• **Task to carry out**:
Provide only the number of lines in the following data that contain "queue".

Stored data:
>>>>

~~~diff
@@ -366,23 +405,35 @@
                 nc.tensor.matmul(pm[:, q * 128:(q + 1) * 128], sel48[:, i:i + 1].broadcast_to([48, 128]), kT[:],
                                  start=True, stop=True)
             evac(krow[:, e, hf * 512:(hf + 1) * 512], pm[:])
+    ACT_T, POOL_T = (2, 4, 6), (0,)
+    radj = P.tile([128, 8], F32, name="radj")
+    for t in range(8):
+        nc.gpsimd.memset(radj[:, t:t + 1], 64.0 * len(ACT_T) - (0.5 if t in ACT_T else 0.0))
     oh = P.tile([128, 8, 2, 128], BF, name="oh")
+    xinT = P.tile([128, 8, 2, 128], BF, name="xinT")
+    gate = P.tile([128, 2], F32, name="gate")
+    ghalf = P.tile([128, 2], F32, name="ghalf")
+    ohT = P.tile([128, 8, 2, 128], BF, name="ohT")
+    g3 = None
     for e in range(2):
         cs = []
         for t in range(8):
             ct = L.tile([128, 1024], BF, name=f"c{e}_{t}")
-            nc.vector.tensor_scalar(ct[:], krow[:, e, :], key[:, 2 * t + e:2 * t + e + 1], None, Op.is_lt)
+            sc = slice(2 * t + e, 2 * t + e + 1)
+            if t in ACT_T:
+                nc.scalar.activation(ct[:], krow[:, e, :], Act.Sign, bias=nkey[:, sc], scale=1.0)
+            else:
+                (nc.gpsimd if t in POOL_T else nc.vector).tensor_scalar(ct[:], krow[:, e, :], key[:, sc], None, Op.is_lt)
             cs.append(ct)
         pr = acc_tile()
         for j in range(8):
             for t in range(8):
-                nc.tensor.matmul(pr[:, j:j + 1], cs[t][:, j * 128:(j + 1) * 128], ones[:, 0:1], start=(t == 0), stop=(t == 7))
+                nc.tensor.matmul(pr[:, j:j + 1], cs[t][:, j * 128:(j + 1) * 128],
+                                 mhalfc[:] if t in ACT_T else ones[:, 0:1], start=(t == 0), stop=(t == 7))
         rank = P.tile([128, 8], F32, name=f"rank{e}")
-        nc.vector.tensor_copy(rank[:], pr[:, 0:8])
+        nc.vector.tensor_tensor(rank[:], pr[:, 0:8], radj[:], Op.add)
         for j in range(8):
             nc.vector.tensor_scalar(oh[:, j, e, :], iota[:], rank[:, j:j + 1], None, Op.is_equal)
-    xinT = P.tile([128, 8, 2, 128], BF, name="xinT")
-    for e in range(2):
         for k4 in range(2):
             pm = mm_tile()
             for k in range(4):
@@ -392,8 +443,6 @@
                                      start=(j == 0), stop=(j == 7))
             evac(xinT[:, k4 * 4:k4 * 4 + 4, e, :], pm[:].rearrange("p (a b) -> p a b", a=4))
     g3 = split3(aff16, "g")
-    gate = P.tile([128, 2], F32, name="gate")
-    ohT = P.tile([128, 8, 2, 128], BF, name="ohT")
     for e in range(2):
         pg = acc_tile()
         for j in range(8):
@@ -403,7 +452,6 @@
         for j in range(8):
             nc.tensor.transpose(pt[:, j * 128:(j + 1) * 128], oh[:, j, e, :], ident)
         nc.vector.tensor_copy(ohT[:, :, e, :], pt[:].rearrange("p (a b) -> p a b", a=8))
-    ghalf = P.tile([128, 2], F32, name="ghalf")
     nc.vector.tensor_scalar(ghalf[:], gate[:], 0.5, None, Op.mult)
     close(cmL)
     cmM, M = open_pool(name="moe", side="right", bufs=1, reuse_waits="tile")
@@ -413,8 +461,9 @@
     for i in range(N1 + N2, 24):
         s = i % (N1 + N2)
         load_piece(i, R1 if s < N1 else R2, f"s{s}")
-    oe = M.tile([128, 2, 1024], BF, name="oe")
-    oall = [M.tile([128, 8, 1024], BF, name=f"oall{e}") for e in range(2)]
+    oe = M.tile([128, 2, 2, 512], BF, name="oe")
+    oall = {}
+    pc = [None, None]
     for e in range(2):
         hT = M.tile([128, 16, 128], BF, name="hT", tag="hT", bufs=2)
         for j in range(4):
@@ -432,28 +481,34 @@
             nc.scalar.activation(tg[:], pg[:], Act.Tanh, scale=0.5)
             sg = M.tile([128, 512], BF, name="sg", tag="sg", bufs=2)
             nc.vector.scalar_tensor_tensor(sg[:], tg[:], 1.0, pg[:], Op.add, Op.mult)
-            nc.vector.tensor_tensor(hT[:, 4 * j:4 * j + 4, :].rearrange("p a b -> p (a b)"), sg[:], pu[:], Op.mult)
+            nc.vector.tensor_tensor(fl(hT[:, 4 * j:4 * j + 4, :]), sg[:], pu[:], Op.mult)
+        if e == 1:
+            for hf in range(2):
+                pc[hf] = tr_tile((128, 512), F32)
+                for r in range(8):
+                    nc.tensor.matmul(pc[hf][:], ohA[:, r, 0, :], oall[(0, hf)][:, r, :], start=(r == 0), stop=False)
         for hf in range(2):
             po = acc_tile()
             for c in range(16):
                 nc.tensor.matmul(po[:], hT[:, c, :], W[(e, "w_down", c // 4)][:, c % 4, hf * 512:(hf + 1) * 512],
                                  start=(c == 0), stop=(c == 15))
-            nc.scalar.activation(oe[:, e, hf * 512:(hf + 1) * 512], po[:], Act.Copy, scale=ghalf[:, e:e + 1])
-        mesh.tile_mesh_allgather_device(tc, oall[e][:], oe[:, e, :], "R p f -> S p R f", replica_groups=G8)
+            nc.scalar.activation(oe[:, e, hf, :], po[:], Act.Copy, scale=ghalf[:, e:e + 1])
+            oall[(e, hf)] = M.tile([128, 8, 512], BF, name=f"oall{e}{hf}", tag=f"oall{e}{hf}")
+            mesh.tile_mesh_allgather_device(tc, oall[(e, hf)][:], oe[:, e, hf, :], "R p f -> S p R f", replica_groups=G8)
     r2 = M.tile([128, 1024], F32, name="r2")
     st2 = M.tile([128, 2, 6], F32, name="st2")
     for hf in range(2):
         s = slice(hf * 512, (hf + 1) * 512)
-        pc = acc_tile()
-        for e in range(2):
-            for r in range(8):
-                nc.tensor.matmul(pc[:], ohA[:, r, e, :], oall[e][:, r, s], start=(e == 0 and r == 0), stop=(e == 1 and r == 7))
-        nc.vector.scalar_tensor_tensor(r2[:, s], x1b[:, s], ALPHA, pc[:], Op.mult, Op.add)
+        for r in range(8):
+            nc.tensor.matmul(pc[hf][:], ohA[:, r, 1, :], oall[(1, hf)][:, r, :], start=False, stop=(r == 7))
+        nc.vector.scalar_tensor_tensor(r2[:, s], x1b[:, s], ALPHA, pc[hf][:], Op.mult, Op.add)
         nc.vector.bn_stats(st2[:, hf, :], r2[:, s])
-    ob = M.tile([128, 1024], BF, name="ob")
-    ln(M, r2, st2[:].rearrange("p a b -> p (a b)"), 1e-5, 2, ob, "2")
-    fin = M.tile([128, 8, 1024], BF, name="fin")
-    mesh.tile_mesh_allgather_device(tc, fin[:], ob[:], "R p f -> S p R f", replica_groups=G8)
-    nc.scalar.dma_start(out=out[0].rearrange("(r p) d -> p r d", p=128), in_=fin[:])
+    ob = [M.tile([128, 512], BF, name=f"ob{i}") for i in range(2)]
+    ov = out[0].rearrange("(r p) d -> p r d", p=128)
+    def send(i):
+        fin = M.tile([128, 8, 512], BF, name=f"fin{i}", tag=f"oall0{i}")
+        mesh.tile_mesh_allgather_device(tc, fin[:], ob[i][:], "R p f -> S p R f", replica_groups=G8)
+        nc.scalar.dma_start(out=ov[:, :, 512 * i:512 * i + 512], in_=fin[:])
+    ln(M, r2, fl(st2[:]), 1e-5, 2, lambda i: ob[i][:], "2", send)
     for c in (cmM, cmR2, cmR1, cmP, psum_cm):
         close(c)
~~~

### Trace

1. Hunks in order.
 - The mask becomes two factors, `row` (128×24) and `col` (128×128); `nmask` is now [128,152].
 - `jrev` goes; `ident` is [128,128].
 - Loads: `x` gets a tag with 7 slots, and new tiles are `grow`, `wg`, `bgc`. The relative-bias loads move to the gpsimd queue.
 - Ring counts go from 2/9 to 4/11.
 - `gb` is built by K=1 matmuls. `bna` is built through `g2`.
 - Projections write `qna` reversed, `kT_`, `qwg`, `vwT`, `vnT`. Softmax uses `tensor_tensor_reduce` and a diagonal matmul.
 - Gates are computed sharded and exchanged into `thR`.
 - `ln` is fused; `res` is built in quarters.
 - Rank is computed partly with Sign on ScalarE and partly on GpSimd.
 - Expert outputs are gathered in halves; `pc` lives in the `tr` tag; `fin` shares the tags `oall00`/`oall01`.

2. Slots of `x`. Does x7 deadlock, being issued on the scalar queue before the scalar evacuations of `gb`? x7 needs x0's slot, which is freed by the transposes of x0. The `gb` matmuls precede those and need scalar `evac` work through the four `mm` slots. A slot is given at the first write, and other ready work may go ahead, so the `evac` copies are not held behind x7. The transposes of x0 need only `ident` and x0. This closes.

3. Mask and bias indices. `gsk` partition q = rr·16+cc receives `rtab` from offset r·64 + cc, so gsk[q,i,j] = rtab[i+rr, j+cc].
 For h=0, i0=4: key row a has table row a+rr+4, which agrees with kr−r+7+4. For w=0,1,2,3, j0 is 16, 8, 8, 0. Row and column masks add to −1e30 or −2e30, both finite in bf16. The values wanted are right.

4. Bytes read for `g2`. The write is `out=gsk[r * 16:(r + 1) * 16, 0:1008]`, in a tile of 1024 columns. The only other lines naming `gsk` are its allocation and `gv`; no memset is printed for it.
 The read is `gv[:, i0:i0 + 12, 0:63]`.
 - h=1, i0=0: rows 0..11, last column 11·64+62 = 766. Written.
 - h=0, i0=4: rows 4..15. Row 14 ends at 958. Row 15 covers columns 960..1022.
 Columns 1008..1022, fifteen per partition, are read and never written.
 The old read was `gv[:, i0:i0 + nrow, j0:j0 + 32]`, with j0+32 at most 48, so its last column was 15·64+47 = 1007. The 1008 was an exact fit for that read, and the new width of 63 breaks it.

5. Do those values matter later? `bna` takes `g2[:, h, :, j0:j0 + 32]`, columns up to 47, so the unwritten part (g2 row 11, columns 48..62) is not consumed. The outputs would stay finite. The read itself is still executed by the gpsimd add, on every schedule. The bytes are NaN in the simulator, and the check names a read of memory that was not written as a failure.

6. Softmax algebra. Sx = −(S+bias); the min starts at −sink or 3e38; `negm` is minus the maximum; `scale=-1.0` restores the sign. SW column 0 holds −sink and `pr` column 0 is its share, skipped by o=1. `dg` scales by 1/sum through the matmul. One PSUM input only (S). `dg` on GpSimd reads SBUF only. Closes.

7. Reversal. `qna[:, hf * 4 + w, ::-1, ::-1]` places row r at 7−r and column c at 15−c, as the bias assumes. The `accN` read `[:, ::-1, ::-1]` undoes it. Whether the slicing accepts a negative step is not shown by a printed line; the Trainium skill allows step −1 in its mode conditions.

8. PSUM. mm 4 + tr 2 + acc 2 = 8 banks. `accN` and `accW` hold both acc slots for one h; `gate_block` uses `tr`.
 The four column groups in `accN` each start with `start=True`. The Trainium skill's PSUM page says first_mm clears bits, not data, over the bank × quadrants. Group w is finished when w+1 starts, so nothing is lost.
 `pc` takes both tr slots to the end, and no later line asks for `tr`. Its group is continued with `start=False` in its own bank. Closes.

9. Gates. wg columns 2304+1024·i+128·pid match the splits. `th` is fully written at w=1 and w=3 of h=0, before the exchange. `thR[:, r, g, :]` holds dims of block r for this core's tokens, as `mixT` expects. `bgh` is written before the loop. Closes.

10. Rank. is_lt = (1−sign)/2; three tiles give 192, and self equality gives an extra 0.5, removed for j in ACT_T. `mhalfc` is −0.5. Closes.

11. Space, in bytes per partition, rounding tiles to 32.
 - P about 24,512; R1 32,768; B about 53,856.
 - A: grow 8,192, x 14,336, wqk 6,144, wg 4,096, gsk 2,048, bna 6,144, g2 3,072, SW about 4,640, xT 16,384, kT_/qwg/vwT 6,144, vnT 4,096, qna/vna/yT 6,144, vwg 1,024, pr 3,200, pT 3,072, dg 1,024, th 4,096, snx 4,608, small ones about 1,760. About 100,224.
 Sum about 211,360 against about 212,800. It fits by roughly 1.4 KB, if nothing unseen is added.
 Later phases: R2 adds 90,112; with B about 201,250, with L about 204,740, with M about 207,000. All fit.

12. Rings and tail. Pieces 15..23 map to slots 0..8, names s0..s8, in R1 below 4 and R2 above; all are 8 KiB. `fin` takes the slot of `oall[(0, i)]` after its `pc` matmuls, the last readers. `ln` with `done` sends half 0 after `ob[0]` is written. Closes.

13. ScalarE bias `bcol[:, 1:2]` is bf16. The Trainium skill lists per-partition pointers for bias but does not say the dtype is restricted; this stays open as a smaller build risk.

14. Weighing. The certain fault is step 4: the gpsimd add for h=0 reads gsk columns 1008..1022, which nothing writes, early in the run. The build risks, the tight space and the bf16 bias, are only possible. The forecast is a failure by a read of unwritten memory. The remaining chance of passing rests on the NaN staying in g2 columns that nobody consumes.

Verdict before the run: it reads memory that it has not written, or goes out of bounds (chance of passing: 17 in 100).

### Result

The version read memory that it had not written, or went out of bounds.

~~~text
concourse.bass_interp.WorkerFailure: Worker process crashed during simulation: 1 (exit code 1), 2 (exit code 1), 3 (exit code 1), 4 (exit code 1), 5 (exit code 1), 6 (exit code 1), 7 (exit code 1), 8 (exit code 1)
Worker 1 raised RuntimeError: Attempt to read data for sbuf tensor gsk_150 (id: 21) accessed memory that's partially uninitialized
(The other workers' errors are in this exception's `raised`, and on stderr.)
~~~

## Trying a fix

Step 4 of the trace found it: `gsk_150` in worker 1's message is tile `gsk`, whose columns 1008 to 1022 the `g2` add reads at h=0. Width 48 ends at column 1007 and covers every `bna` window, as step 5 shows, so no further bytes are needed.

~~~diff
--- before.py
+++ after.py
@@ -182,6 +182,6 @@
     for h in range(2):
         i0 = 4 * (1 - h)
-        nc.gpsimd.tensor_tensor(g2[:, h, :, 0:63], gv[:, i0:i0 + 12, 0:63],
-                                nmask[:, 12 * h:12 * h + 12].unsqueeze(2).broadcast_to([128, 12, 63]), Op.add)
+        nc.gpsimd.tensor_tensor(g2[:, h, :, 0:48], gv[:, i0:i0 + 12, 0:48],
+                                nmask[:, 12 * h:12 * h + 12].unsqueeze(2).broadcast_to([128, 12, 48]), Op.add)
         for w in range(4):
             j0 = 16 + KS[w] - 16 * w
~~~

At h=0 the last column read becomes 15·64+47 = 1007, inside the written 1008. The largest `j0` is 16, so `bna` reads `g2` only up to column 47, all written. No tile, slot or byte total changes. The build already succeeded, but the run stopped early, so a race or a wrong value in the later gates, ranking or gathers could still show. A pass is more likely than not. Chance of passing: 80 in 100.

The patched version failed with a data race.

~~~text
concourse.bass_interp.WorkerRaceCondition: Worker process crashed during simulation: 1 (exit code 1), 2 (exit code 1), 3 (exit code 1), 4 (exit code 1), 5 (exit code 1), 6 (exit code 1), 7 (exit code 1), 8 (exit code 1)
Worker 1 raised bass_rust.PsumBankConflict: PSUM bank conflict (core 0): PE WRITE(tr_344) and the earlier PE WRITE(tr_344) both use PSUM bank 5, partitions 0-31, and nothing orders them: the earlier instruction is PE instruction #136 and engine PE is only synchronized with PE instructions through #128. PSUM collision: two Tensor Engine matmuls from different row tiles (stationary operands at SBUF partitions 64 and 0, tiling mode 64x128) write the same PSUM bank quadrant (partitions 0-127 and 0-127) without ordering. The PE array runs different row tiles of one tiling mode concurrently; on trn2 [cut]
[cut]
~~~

<<<<

• **Reply**:
2